Find the word "reads" in the listing. Copy out each line where it occurs.

▸ **Records for the exercise**
Segment Open

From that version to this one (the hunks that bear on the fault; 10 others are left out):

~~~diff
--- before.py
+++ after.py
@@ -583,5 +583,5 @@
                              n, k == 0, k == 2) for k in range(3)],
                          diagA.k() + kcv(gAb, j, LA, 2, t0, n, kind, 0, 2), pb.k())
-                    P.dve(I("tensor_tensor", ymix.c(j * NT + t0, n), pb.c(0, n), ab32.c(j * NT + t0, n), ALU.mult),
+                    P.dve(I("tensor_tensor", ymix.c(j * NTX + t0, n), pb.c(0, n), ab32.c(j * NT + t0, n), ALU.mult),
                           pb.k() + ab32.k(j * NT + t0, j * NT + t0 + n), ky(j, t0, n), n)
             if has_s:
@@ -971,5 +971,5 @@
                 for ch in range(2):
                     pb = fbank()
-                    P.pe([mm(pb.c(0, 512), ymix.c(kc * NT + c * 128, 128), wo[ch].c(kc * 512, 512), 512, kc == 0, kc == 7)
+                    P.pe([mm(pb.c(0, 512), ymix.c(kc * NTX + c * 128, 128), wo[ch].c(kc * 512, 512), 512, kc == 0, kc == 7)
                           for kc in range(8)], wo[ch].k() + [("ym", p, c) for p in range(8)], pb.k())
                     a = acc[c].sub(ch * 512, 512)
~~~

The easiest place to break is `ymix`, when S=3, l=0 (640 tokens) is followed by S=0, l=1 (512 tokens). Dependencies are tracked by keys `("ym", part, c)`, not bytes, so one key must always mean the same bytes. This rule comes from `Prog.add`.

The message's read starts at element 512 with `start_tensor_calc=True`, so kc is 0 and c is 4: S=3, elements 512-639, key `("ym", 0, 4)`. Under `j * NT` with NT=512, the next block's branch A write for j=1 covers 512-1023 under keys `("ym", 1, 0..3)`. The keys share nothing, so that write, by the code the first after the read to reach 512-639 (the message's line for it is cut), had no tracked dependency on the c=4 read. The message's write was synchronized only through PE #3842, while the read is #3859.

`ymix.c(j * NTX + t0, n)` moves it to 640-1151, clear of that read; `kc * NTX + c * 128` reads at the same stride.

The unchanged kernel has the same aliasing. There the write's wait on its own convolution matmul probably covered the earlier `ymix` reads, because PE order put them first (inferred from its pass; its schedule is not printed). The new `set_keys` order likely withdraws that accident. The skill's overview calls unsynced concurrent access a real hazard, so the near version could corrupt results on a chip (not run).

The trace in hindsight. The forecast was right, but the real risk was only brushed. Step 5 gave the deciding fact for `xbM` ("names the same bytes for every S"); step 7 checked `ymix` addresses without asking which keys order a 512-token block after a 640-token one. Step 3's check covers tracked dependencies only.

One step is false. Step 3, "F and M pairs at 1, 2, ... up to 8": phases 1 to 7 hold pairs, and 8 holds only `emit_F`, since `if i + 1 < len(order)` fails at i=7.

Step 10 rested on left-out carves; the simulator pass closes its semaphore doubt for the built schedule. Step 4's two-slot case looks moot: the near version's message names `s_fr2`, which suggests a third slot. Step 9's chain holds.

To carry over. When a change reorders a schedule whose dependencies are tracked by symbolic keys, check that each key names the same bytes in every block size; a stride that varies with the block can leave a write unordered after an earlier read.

Segment Closed

▸ **Final answer**
`ymix.c(j * NTX + t0, n)` moves it to 640-1151, clear of that read; `kc * NTX + c * 128` reads at the same stride.
The unchanged kernel has the same aliasing. There the write's wait on its own convolution matmul probably covered the earlier `ymix` reads, because PE order put them first (inferred from its pass; its schedule is not printed). The new `set_keys` order likely withdraws that accident. The skill's overview calls unsynced concurrent access a real hazard, so the near version could corrupt results on a chip (not run).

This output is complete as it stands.